(Records from a collection)
------------------------------------------------------------------------

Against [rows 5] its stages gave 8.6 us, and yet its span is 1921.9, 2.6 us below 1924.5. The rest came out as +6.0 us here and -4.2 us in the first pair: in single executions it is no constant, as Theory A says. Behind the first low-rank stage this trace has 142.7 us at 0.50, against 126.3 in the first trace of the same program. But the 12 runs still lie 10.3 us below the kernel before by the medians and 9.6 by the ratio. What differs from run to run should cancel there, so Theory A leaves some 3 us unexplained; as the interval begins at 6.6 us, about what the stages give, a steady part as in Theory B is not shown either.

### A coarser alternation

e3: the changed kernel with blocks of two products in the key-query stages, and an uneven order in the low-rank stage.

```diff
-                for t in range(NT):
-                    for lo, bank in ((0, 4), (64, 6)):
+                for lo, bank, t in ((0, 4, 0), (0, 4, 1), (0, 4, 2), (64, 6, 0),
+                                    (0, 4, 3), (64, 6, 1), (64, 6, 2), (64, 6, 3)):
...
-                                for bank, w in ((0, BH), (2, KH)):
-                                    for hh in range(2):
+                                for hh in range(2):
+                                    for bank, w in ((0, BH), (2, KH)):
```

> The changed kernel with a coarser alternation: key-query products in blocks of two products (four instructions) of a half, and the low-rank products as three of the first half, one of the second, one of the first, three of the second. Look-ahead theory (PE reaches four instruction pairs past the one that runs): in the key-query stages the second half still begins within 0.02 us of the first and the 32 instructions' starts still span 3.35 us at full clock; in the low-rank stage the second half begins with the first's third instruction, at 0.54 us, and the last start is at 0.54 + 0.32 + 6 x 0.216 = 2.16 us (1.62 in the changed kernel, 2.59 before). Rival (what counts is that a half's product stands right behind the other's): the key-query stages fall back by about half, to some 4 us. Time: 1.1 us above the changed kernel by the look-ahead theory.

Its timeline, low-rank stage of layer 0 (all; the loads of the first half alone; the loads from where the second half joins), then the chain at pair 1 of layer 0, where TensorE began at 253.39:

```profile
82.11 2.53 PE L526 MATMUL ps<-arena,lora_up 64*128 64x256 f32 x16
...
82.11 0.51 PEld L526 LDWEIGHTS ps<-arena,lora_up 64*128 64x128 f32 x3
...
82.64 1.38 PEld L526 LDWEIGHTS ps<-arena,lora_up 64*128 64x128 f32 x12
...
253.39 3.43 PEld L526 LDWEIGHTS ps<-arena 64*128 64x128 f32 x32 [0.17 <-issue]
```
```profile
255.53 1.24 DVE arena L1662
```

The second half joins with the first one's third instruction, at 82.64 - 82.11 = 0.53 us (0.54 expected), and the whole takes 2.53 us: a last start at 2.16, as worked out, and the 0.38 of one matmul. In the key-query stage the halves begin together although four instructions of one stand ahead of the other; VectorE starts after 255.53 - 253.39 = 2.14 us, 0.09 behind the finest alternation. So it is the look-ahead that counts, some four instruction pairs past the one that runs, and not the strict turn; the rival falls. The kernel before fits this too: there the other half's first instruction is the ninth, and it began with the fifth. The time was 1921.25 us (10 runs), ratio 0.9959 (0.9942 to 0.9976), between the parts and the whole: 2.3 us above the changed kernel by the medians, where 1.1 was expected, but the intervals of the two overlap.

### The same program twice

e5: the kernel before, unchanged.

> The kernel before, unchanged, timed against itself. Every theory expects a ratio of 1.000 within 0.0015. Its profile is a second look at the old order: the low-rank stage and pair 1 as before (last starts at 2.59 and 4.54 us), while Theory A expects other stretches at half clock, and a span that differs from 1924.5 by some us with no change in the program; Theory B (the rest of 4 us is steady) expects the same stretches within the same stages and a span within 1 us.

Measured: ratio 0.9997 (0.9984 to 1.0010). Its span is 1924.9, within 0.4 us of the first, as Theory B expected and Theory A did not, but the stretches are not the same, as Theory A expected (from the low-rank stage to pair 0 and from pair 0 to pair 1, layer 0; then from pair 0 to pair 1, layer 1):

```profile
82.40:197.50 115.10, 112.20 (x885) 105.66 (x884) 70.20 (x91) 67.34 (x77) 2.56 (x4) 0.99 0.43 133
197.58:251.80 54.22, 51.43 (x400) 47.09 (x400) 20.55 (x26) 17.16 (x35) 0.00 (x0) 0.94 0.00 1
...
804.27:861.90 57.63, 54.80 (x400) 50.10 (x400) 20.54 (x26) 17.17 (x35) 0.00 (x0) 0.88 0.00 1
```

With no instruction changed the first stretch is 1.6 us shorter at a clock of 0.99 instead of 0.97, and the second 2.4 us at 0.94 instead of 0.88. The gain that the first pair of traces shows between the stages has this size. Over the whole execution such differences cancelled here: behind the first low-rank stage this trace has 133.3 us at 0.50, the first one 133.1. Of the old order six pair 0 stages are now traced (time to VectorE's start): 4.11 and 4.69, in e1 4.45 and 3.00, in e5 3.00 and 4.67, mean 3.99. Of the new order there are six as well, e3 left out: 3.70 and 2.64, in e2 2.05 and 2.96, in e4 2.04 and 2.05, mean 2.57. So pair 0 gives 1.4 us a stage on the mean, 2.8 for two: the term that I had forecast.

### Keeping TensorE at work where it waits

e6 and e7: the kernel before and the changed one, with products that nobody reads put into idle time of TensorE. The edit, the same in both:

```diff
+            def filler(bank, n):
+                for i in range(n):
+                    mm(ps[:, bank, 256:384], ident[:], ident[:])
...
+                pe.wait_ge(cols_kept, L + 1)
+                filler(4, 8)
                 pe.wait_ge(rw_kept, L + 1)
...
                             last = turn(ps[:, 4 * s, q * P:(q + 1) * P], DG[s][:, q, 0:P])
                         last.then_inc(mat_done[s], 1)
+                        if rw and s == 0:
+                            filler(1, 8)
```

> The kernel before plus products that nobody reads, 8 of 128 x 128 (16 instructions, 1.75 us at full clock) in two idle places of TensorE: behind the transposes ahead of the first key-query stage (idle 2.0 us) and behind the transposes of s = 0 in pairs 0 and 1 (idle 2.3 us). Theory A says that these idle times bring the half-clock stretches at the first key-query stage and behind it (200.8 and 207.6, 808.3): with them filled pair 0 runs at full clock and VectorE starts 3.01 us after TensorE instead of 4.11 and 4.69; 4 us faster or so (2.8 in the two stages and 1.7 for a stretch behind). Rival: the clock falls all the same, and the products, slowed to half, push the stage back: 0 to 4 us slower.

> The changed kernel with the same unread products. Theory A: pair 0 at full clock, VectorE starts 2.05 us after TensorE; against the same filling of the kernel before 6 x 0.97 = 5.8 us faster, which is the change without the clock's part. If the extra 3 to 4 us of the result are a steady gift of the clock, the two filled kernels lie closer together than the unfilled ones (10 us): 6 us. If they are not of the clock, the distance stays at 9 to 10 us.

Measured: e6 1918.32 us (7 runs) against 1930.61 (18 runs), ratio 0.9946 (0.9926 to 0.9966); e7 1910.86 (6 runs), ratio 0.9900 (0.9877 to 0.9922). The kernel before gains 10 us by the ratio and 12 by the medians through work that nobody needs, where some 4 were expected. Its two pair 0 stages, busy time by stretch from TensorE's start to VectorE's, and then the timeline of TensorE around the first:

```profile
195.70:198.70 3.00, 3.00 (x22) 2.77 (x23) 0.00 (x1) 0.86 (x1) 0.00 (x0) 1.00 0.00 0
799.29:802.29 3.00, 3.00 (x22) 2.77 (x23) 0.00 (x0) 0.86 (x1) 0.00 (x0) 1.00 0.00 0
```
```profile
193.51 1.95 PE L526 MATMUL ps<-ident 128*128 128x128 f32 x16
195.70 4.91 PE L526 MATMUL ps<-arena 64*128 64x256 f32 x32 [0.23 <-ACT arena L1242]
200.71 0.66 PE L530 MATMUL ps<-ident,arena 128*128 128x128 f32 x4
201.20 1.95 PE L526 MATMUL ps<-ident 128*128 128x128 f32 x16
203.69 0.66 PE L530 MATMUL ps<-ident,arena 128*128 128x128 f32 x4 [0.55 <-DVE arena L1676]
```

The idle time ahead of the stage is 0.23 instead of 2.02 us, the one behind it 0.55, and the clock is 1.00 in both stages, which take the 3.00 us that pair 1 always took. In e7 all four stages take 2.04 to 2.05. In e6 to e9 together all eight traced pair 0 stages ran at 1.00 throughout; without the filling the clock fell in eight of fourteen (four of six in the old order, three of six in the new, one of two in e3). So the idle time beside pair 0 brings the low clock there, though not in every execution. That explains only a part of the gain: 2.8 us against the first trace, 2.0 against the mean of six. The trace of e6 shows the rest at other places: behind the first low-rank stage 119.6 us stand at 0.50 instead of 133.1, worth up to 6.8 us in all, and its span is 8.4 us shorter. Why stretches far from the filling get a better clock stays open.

------------------------------------------------------------------------

• [What the exercise asks]: Could you state how many lines of the records contain "coarser"? Give the number and nothing else.

• [Completed exercise]: 2